Brief -> Among the lines below, return each one that contains the word "PEld".

--- The data Enclosed Below ---

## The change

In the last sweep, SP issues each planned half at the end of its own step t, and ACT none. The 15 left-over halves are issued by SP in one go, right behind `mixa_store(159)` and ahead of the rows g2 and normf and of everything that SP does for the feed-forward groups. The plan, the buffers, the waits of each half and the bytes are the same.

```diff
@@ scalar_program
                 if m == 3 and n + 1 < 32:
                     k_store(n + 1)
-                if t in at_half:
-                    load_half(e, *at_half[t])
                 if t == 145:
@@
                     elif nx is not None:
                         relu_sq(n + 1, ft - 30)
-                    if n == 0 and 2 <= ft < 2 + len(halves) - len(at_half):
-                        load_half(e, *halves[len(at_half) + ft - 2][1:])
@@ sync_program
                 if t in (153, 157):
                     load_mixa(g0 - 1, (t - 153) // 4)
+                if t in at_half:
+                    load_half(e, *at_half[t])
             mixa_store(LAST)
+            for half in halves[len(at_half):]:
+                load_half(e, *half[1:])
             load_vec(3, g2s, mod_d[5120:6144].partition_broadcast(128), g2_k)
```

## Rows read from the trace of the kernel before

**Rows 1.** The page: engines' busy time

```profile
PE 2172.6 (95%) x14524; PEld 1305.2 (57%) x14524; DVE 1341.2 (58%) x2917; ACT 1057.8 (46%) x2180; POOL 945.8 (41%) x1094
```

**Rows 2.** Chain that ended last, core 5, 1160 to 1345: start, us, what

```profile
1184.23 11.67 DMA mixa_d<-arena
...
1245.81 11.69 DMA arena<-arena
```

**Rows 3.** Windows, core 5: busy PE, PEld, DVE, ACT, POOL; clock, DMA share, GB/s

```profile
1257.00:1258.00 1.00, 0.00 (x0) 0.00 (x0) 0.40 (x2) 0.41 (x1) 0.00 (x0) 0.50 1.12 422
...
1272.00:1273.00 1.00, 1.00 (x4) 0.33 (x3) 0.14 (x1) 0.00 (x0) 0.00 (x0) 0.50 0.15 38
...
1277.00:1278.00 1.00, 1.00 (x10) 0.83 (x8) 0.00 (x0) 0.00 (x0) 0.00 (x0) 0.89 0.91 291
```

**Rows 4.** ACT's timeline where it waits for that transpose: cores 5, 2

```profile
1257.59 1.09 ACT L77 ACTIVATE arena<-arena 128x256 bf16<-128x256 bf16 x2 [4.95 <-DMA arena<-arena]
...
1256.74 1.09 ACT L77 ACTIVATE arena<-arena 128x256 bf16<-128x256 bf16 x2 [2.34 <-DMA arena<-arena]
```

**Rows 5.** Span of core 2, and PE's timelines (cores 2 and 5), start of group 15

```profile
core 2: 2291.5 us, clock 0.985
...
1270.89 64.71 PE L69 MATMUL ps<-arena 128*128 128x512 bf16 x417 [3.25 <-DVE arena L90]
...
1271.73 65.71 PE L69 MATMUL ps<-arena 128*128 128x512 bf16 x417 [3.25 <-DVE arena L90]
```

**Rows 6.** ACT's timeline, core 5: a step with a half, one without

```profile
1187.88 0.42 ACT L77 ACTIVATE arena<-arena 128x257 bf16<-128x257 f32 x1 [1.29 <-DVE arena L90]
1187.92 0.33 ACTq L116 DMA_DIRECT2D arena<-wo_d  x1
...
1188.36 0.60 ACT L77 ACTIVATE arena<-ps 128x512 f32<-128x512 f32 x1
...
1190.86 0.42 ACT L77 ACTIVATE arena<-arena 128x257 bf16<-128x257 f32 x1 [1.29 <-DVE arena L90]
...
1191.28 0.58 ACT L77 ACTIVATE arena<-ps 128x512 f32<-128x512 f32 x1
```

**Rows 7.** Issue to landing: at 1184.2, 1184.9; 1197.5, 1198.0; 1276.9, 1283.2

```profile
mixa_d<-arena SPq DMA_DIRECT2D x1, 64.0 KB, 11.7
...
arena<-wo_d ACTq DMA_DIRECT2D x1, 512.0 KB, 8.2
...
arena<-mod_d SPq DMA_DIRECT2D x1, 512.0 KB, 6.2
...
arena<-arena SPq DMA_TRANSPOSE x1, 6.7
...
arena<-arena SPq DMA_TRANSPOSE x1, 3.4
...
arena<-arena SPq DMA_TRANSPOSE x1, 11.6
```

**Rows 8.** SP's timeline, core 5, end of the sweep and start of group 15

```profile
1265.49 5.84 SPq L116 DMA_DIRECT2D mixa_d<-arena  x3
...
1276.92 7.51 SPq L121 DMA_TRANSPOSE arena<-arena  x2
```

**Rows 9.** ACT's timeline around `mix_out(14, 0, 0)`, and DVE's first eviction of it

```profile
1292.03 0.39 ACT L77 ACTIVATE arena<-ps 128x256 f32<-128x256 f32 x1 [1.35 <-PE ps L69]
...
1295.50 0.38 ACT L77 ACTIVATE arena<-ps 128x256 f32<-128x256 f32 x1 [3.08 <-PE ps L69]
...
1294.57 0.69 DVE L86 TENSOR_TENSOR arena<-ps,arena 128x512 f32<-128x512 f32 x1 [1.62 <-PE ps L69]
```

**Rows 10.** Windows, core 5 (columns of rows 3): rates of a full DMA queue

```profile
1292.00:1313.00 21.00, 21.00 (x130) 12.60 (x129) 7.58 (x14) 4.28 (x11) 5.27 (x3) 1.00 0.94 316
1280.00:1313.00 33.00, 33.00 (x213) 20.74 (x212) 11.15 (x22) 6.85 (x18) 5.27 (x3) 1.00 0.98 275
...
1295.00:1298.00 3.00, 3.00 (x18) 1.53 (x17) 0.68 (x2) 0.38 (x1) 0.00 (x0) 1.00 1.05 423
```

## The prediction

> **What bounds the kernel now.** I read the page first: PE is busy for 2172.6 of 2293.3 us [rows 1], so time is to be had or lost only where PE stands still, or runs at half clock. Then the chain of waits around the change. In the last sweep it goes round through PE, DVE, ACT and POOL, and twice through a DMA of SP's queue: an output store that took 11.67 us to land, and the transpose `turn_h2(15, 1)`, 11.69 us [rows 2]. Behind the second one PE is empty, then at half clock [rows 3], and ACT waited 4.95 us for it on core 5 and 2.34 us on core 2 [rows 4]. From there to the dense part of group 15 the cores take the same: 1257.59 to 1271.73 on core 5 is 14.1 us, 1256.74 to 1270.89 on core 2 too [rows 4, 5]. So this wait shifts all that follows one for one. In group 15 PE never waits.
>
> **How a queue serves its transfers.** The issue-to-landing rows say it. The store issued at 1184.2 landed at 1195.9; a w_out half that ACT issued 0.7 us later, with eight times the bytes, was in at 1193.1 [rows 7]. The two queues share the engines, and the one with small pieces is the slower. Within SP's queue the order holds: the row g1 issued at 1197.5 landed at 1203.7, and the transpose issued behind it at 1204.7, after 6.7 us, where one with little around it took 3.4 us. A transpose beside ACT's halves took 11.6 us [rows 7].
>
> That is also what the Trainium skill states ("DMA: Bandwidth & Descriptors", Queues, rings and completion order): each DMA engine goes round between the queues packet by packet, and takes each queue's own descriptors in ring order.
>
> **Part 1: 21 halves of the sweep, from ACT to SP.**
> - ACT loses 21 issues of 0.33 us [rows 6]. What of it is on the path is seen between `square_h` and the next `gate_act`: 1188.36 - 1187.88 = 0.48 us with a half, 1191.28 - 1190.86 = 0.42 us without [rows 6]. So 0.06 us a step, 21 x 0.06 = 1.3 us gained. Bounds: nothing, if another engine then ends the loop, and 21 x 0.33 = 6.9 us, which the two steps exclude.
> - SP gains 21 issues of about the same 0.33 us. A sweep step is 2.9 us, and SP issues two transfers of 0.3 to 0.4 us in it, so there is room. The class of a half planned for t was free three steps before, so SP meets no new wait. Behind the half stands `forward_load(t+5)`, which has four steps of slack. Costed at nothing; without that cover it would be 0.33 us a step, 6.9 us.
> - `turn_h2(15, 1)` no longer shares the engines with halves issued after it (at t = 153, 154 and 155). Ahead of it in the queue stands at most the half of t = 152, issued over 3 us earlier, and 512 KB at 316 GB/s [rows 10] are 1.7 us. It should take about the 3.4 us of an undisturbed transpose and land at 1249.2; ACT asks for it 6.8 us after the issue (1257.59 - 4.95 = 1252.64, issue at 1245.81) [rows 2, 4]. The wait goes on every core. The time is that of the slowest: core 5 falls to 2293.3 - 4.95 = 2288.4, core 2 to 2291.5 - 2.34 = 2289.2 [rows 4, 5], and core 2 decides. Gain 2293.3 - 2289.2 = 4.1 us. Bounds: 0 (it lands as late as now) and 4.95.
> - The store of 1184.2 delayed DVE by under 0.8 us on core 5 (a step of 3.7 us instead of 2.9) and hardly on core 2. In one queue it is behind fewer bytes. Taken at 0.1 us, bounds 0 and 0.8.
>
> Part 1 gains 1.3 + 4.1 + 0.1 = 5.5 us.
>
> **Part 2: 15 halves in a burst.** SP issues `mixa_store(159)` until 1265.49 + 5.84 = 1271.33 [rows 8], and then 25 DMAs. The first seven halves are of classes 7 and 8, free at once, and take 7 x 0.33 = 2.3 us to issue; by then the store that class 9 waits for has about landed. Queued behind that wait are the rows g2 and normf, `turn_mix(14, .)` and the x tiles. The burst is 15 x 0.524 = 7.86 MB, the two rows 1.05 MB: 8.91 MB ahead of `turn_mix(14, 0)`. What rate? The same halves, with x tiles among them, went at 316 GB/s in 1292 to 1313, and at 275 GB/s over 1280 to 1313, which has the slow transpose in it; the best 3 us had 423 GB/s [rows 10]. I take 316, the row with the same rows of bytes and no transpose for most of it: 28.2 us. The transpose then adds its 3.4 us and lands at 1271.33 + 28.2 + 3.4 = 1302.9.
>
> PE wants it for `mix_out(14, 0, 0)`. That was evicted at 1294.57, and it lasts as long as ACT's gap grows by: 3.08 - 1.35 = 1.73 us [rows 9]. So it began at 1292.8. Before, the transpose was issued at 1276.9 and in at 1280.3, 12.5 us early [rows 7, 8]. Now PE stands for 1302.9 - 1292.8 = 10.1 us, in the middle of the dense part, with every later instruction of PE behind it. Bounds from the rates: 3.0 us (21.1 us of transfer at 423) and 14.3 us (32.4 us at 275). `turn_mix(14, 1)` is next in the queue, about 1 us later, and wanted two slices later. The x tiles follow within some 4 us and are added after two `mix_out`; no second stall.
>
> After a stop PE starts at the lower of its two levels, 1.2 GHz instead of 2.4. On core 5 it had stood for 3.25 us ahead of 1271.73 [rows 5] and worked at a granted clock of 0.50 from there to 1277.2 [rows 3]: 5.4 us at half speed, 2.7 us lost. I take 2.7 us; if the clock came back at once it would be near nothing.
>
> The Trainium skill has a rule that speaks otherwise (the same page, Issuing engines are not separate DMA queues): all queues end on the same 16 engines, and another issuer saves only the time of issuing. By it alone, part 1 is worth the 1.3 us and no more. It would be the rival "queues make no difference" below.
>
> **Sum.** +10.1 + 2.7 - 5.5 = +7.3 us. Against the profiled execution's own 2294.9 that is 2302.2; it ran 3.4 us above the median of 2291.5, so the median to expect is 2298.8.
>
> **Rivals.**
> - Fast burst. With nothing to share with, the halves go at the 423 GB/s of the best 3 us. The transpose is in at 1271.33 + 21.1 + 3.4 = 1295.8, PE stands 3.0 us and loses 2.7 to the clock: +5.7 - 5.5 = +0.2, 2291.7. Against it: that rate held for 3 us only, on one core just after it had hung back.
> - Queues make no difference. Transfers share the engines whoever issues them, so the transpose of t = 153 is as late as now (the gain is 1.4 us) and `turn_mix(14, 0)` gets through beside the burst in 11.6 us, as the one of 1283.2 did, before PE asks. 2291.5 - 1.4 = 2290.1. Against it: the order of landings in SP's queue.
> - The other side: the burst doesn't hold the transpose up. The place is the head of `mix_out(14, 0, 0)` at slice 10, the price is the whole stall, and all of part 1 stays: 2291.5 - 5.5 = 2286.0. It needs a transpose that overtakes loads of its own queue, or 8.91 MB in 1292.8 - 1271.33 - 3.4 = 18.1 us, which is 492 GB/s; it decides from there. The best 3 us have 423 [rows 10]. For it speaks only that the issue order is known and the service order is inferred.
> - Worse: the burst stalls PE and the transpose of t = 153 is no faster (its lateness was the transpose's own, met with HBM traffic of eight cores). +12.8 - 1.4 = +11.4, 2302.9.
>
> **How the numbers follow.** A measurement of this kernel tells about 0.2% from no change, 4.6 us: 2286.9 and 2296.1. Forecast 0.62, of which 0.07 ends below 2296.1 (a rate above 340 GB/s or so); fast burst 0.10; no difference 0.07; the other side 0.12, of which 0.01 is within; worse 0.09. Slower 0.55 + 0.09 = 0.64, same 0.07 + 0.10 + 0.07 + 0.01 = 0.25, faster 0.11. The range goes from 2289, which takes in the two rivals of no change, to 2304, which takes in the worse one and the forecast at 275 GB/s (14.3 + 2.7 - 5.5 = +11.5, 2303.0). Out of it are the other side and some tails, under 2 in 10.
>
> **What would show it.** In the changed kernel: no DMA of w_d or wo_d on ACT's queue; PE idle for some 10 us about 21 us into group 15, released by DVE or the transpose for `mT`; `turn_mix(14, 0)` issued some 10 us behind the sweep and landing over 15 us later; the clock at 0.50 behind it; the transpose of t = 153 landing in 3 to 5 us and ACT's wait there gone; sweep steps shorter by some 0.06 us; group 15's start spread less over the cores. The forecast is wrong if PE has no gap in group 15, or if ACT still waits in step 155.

--- End of Enclosed The data ---

Response to this exercise ->
PE 2172.6 (95%) x14524; PEld 1305.2 (57%) x14524; DVE 1341.2 (58%) x2917; ACT 1057.8 (46%) x2180; POOL 945.8 (41%) x1094
**Rows 3.** Windows, core 5: busy PE, PEld, DVE, ACT, POOL; clock, DMA share, GB/s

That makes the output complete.